=== Work required ===
State the number of lines in these records holding "items". Say nothing more.

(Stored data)
------------------------------------------------
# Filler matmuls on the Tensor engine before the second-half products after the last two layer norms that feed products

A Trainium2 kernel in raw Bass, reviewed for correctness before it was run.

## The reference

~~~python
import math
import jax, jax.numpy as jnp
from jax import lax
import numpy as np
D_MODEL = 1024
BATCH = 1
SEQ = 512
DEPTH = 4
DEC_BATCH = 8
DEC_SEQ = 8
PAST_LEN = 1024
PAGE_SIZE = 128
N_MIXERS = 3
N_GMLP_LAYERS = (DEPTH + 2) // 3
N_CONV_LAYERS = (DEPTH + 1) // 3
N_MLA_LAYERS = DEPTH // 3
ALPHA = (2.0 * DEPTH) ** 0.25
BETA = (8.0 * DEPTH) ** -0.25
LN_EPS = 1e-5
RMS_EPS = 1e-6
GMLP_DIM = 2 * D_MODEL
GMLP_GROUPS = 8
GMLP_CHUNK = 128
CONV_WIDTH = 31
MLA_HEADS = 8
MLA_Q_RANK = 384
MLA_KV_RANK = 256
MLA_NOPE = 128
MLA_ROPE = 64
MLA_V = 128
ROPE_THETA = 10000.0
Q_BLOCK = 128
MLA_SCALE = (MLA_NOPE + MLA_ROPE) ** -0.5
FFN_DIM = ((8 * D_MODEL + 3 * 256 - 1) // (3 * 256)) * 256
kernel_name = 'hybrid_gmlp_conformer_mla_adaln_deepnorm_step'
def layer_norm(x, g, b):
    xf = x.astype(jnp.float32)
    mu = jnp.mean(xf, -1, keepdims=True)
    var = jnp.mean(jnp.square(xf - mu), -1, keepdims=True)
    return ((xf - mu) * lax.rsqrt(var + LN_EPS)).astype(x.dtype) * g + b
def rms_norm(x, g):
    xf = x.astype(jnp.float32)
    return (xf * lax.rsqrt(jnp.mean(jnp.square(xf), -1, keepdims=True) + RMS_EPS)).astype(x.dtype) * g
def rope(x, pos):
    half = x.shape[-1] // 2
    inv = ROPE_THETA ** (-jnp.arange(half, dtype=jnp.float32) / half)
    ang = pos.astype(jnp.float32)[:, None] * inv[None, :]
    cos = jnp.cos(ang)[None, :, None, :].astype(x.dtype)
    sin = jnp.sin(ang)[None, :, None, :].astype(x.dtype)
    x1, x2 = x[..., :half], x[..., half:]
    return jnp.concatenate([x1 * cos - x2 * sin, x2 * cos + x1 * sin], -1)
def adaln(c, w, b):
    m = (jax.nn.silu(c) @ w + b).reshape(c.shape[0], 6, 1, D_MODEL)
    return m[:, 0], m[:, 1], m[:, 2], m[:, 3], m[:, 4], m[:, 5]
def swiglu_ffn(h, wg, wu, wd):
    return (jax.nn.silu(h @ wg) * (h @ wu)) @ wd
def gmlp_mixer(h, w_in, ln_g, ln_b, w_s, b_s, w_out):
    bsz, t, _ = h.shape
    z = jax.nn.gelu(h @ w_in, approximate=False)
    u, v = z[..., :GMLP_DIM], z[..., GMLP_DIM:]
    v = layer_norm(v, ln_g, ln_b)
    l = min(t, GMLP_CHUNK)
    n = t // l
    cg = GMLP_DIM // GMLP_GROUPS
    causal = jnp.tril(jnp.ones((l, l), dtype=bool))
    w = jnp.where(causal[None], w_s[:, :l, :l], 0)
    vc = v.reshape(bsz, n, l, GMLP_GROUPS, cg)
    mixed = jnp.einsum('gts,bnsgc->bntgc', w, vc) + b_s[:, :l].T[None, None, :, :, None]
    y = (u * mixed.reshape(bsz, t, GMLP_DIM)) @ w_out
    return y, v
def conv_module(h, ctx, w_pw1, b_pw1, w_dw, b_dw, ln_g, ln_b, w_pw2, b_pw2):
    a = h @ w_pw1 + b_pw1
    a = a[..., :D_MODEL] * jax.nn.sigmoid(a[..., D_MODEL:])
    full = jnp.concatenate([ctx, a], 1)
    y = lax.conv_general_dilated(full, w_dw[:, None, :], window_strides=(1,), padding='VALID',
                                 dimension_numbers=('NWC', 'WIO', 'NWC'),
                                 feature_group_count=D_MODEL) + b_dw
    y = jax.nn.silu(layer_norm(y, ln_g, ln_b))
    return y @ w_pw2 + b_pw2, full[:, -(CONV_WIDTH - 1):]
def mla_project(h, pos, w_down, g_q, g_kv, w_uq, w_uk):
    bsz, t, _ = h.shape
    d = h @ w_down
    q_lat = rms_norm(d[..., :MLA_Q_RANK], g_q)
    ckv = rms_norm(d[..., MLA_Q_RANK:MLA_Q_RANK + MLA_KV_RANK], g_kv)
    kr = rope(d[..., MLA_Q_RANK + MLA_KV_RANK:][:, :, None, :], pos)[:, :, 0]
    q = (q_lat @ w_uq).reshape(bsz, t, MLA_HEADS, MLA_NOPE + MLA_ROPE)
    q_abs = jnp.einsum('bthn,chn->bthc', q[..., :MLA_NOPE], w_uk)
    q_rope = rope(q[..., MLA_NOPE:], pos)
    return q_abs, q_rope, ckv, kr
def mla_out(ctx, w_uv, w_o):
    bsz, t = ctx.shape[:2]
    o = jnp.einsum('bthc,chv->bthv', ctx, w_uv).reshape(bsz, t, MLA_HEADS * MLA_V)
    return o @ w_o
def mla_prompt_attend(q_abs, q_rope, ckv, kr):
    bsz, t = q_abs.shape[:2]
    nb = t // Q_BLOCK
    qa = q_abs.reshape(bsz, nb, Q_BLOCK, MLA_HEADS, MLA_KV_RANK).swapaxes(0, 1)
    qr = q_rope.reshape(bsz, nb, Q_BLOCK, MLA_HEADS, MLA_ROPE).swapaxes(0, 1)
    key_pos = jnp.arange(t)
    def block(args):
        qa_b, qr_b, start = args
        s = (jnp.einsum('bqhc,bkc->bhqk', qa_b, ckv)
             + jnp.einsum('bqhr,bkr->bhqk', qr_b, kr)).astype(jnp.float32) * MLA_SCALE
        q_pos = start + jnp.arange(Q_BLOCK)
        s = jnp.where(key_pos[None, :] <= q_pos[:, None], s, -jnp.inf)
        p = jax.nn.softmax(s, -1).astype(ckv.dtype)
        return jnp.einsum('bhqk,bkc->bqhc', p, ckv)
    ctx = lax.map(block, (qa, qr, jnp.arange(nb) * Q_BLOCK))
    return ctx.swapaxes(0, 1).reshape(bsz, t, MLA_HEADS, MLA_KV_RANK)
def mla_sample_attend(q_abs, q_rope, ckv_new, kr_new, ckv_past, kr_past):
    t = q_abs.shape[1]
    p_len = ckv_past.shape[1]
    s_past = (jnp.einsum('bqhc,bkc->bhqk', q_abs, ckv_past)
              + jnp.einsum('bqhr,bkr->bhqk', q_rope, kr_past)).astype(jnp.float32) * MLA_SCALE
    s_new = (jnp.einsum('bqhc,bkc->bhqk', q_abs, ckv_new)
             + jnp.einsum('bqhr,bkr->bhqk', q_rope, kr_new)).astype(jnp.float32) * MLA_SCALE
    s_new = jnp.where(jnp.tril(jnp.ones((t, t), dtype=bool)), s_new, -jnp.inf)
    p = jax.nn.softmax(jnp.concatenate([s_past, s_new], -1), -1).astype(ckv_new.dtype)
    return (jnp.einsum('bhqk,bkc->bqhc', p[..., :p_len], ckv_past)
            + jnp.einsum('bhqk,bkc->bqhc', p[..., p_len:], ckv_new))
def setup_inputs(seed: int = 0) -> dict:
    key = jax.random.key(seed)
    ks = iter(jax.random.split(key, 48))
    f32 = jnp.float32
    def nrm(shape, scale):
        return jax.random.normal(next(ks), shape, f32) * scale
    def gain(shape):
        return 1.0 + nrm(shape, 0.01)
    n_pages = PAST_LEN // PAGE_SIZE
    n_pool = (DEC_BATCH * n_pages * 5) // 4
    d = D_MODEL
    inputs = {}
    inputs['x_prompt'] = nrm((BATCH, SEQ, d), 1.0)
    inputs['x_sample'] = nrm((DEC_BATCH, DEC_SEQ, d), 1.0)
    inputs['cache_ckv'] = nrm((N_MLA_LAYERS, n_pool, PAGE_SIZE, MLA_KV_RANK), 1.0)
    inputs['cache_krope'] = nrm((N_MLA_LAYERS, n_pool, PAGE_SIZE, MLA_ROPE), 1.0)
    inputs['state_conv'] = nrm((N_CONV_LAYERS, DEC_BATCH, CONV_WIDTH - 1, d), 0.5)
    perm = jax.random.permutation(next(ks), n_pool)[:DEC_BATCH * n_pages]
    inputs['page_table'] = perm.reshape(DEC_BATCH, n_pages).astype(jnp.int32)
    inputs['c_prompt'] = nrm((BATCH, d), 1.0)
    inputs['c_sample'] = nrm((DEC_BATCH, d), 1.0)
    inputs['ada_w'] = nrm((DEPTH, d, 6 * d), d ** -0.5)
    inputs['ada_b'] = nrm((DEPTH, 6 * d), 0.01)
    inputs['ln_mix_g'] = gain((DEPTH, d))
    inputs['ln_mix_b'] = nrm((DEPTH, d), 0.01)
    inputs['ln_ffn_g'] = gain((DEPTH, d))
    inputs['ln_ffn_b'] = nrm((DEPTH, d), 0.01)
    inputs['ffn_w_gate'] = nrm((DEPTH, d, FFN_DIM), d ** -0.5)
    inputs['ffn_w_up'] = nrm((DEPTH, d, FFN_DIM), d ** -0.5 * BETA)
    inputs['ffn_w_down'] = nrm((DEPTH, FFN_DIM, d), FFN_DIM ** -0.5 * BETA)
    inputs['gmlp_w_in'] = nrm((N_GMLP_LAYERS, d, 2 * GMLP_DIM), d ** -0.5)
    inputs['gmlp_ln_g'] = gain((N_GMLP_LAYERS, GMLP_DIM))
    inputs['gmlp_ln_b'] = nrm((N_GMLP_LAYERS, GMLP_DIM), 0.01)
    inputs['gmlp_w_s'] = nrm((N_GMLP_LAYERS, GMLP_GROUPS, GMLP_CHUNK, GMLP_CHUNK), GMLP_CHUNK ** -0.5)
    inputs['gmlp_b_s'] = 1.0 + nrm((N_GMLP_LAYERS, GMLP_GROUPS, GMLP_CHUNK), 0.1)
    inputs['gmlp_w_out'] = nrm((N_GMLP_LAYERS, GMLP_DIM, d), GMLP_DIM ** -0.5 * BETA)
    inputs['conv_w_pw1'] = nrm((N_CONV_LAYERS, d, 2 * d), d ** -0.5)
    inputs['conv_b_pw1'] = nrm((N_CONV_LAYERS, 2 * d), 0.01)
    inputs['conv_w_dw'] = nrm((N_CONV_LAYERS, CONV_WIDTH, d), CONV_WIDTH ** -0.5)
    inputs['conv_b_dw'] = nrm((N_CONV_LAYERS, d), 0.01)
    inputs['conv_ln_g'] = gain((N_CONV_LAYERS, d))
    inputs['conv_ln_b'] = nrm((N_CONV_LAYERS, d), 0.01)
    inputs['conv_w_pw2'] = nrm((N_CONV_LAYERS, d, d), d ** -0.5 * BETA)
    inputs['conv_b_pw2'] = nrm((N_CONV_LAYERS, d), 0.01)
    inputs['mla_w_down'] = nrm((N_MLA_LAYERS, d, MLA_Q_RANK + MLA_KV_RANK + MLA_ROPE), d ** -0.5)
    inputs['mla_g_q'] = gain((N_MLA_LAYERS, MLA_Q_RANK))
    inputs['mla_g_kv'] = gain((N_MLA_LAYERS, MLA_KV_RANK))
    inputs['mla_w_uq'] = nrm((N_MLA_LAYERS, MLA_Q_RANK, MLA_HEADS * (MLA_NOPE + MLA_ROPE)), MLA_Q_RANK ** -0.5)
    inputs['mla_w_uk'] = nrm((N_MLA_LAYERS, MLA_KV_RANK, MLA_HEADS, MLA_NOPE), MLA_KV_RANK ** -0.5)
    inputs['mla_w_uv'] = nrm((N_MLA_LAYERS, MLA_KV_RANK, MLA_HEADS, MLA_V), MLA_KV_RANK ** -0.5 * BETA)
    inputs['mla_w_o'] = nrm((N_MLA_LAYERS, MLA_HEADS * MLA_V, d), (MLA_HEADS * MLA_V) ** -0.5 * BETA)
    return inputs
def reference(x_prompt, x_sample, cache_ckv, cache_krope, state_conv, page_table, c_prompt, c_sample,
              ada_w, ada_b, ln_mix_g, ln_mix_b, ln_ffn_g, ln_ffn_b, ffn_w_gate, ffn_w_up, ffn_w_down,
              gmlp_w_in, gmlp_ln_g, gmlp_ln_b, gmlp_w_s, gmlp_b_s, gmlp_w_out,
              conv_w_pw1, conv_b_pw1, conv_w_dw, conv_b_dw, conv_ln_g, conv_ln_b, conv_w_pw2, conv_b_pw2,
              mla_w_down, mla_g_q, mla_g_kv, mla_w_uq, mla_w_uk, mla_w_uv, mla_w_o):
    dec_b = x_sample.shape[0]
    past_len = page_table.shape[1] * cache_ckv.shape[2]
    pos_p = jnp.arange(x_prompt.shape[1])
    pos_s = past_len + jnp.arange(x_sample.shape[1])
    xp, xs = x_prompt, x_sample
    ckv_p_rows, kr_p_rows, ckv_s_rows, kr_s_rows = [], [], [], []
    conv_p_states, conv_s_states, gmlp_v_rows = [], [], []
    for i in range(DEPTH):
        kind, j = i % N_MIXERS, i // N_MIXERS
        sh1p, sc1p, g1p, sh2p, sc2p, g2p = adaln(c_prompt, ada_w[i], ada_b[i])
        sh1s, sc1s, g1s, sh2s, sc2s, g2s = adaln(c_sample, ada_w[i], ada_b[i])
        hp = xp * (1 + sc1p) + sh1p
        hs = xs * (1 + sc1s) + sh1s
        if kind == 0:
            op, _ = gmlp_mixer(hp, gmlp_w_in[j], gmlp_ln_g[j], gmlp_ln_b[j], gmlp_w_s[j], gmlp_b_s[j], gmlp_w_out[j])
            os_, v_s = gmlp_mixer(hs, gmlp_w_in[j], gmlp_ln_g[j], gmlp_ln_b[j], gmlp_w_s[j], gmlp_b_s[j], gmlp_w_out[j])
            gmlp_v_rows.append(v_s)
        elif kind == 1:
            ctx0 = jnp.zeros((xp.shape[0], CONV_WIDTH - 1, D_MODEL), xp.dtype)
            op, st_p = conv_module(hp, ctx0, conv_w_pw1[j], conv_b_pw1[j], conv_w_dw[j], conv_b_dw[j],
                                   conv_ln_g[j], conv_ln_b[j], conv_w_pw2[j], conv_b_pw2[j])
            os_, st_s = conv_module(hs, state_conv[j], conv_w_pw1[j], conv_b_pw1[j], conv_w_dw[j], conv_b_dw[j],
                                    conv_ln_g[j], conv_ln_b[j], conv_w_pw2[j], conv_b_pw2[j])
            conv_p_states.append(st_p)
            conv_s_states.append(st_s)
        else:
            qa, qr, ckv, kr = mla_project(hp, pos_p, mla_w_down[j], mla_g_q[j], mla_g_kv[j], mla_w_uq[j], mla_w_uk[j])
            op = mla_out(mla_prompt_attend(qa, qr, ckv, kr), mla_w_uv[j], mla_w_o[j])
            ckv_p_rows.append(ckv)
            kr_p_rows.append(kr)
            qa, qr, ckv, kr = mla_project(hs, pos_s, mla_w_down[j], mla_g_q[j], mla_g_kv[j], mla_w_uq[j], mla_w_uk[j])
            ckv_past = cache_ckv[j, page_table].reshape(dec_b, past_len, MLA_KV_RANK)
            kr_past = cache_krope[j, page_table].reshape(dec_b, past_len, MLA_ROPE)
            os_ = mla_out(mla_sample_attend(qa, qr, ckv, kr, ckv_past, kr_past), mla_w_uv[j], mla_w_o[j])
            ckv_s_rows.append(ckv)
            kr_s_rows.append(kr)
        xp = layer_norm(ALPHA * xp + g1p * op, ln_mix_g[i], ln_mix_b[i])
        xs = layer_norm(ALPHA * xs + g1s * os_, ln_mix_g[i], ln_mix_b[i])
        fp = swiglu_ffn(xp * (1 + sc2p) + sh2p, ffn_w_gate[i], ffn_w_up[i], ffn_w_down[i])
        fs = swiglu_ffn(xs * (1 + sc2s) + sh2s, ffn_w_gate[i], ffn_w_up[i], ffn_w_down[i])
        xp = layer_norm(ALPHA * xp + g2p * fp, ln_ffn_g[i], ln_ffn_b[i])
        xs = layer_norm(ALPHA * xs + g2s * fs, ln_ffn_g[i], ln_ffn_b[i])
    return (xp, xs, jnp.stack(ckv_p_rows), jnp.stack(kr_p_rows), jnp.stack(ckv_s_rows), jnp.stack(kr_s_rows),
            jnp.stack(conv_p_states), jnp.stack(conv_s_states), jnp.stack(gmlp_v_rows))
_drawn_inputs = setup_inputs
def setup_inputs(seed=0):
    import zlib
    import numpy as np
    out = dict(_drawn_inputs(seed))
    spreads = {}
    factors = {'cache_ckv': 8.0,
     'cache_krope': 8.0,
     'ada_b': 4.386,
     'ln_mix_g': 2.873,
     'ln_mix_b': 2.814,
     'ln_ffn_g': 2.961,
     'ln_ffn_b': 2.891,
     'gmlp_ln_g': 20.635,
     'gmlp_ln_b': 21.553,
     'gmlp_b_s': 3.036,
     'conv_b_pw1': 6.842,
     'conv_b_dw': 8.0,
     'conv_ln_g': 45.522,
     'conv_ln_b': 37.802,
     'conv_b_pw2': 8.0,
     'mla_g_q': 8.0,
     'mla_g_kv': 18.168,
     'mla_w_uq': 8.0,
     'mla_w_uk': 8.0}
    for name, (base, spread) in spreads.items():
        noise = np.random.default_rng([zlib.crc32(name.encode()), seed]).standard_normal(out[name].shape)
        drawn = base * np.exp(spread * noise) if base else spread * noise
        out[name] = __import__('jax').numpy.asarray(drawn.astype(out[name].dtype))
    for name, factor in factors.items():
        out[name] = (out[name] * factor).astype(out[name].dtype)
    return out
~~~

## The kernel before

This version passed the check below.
------------------------------------------------
=== Written answer ===
2